- WORK REQUIRED
Each line of the records that holds the word "None" should be copied out.

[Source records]
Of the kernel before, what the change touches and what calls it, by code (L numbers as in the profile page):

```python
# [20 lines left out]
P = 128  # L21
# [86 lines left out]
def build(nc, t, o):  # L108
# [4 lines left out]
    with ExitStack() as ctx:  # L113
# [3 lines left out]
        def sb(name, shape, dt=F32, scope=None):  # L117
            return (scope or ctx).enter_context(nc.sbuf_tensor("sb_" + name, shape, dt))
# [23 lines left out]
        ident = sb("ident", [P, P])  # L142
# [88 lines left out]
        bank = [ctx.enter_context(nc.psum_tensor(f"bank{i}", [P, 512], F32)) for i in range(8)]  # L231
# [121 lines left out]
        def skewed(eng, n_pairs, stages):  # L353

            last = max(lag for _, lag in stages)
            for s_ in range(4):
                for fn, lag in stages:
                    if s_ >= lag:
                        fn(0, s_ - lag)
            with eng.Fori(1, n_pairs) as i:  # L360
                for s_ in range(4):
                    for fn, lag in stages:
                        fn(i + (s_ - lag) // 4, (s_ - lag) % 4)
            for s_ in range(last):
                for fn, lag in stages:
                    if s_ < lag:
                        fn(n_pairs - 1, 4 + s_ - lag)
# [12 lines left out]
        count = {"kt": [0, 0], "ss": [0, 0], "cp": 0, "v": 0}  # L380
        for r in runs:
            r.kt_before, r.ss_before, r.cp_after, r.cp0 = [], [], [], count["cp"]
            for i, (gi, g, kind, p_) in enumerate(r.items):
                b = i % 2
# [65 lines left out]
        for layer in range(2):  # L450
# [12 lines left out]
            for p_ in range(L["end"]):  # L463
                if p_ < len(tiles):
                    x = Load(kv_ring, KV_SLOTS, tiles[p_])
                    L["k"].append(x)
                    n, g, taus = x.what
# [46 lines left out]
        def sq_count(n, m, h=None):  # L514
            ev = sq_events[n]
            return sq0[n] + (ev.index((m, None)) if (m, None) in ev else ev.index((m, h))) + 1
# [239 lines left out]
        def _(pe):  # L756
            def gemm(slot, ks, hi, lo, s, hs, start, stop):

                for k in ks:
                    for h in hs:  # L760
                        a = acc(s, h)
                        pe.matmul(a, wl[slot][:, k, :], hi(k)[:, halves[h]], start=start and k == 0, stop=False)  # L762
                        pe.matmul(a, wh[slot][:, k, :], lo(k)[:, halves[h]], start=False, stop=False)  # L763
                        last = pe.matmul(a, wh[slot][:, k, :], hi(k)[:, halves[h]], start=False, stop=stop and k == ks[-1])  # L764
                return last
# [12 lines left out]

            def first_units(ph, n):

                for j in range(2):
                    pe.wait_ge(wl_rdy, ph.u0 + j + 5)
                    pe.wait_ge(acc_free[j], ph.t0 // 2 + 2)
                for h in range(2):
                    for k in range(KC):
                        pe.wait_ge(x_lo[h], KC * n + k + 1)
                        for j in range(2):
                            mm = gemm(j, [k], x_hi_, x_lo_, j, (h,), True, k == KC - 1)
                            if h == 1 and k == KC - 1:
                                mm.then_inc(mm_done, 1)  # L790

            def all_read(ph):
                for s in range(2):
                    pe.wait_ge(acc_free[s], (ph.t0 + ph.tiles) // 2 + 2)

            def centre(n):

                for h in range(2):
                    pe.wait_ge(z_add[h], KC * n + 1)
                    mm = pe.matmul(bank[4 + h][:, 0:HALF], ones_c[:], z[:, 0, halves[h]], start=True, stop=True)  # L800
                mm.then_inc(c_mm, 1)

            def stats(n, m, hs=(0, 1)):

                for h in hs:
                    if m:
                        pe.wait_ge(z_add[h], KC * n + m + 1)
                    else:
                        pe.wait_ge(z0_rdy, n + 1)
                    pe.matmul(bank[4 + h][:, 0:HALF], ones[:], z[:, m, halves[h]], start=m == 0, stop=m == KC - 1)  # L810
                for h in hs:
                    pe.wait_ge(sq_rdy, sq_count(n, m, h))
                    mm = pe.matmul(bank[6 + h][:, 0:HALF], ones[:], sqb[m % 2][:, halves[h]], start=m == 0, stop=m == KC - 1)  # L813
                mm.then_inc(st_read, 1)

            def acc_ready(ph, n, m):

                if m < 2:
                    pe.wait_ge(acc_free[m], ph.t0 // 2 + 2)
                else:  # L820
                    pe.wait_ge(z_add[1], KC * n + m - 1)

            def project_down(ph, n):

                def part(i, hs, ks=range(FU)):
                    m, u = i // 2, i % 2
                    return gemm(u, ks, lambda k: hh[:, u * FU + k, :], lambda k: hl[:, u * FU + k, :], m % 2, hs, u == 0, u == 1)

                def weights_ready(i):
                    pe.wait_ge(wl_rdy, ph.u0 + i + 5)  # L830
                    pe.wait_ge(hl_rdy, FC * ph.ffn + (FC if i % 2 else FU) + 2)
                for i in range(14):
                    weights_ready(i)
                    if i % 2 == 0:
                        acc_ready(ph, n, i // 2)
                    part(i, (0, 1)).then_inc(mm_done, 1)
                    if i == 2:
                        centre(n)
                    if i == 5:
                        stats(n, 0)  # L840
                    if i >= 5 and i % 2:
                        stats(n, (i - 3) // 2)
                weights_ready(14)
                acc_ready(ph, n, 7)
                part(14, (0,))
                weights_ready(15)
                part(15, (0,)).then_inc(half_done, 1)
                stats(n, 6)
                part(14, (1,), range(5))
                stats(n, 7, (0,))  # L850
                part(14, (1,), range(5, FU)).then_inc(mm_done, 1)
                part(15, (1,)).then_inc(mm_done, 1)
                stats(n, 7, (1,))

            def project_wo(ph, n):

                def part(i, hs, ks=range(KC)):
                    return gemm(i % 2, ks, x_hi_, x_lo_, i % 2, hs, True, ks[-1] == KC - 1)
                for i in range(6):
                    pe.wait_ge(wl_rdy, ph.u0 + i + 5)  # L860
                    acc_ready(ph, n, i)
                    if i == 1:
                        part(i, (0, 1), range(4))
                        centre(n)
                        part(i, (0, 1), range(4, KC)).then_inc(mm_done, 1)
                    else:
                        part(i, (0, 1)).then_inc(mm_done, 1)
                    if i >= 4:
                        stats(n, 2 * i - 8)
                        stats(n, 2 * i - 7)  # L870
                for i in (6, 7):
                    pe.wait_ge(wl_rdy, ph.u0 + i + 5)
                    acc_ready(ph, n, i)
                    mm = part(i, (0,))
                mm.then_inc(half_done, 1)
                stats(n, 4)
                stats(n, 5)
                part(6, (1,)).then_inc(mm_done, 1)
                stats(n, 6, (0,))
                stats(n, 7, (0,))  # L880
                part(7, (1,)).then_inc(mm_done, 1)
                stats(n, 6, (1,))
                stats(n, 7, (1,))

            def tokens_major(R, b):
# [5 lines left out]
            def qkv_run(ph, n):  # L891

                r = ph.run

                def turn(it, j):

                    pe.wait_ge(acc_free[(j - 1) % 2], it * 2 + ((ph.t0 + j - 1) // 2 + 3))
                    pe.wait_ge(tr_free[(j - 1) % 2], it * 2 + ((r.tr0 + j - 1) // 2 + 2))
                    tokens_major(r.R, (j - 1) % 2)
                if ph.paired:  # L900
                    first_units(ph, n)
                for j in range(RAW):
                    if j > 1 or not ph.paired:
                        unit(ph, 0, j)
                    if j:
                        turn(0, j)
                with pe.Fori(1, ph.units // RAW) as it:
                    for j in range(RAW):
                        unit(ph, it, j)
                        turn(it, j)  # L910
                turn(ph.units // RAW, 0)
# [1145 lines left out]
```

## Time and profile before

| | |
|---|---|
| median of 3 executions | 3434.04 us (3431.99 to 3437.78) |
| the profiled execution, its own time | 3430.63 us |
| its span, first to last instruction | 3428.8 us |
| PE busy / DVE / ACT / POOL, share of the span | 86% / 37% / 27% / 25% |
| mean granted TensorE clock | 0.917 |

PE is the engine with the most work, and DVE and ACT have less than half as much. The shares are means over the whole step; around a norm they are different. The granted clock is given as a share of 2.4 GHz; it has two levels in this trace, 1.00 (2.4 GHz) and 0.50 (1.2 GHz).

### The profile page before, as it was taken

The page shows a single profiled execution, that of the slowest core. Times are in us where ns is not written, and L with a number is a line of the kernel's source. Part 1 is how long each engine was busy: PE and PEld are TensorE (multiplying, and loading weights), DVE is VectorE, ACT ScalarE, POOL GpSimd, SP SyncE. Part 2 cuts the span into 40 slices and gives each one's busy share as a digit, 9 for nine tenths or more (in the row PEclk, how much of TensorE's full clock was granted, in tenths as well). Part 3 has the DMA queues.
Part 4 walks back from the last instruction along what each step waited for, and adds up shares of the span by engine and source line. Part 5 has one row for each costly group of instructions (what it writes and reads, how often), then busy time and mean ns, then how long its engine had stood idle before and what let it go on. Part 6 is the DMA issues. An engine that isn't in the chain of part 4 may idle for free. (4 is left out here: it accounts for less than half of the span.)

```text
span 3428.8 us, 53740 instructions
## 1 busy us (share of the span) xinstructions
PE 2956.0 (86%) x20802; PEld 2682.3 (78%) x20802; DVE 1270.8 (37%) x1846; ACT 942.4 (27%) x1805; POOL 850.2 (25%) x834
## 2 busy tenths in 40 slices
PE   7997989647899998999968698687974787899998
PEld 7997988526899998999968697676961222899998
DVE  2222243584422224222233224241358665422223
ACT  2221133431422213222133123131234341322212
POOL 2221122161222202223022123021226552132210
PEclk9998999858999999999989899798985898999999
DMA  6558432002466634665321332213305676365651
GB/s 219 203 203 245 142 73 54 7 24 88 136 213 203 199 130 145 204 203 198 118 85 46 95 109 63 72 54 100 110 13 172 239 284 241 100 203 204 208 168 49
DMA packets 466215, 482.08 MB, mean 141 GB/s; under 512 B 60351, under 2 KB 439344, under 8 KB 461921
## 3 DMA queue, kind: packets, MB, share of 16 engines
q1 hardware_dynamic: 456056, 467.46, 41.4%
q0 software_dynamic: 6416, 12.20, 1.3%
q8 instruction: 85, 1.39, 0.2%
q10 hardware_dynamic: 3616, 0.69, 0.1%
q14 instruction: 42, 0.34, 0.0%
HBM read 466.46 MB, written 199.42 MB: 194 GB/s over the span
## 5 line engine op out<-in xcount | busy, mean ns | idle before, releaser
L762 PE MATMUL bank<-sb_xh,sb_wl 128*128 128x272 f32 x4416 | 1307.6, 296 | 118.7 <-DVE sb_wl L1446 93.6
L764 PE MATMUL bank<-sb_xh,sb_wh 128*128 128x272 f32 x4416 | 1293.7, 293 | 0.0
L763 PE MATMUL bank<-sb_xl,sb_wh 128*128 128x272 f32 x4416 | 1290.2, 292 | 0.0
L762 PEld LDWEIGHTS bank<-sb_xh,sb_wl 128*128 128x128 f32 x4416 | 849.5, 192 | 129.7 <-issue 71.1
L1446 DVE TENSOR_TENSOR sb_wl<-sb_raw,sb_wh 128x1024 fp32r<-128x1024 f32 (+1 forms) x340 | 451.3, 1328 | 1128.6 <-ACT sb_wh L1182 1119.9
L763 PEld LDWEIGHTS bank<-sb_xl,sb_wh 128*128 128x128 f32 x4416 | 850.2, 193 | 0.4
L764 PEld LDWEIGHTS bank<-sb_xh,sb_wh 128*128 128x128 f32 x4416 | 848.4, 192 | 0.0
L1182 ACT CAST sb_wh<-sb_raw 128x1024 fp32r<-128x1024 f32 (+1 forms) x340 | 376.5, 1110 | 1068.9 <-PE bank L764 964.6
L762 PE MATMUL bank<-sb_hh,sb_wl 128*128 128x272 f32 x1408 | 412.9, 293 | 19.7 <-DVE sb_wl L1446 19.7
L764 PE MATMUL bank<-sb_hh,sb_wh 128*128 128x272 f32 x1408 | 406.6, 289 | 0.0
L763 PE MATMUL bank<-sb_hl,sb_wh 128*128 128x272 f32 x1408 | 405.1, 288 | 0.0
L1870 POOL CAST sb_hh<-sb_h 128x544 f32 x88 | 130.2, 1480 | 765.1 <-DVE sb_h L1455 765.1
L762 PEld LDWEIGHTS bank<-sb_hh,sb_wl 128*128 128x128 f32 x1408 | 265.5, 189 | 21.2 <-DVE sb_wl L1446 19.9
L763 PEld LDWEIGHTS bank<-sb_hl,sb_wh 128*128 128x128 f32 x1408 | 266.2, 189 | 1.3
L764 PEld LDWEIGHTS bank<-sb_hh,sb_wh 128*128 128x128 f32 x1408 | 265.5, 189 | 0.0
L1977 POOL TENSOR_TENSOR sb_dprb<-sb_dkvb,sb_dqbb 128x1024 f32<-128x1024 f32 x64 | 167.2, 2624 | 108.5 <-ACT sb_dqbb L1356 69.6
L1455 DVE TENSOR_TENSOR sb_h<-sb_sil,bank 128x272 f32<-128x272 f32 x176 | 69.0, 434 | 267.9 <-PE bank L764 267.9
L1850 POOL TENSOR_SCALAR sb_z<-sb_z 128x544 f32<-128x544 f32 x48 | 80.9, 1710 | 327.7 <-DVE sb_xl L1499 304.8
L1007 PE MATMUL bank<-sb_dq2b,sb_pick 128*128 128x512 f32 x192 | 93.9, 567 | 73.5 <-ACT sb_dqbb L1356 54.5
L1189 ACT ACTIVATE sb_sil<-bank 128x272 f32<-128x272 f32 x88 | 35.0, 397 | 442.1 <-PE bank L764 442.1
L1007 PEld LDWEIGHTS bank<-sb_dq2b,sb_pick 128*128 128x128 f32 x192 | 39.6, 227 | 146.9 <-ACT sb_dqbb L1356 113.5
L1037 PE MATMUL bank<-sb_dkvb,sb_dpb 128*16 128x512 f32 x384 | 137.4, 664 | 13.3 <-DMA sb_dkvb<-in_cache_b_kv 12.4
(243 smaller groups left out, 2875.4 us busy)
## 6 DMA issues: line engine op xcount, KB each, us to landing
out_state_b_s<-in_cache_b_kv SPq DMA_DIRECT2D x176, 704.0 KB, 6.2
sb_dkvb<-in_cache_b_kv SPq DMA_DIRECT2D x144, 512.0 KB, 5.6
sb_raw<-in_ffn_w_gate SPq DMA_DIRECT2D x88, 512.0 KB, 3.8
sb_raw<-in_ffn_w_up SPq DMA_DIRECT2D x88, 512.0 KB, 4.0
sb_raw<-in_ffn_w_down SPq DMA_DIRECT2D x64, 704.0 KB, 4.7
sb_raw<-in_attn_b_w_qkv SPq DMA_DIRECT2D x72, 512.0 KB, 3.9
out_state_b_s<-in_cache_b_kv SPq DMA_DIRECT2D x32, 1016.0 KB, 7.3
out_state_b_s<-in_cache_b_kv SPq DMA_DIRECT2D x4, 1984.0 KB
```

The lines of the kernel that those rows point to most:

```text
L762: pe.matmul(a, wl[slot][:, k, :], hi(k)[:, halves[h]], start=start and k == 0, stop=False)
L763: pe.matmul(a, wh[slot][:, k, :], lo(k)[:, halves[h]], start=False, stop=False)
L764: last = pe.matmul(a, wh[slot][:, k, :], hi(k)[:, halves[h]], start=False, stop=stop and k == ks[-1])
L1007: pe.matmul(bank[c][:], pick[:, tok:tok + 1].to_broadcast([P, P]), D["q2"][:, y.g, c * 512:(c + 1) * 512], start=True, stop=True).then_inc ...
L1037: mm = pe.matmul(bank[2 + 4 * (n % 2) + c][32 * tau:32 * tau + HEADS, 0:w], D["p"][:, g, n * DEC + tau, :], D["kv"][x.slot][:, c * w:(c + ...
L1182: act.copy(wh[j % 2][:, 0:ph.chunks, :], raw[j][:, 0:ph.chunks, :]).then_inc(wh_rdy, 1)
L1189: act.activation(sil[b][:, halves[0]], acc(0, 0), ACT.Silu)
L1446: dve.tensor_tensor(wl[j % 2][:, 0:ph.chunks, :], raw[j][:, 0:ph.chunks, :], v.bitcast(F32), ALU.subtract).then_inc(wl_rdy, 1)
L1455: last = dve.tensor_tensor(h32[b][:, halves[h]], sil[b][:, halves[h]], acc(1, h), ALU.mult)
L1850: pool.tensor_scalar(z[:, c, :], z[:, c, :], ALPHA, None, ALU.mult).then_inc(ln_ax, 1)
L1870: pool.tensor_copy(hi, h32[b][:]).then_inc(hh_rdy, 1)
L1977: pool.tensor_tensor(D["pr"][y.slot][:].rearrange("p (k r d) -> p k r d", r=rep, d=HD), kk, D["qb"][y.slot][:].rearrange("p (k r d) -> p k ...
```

- YOUR RESPONSE
        def sb(name, shape, dt=F32, scope=None):  # L117
        def sq_count(n, m, h=None):  # L514
            return sq0[n] + (ev.index((m, None)) if (m, None) in ev else ev.index((m, h))) + 1
L1850: pool.tensor_scalar(z[:, c, :], z[:, c, :], ALPHA, None, ALU.mult).then_inc(ln_ax, 1)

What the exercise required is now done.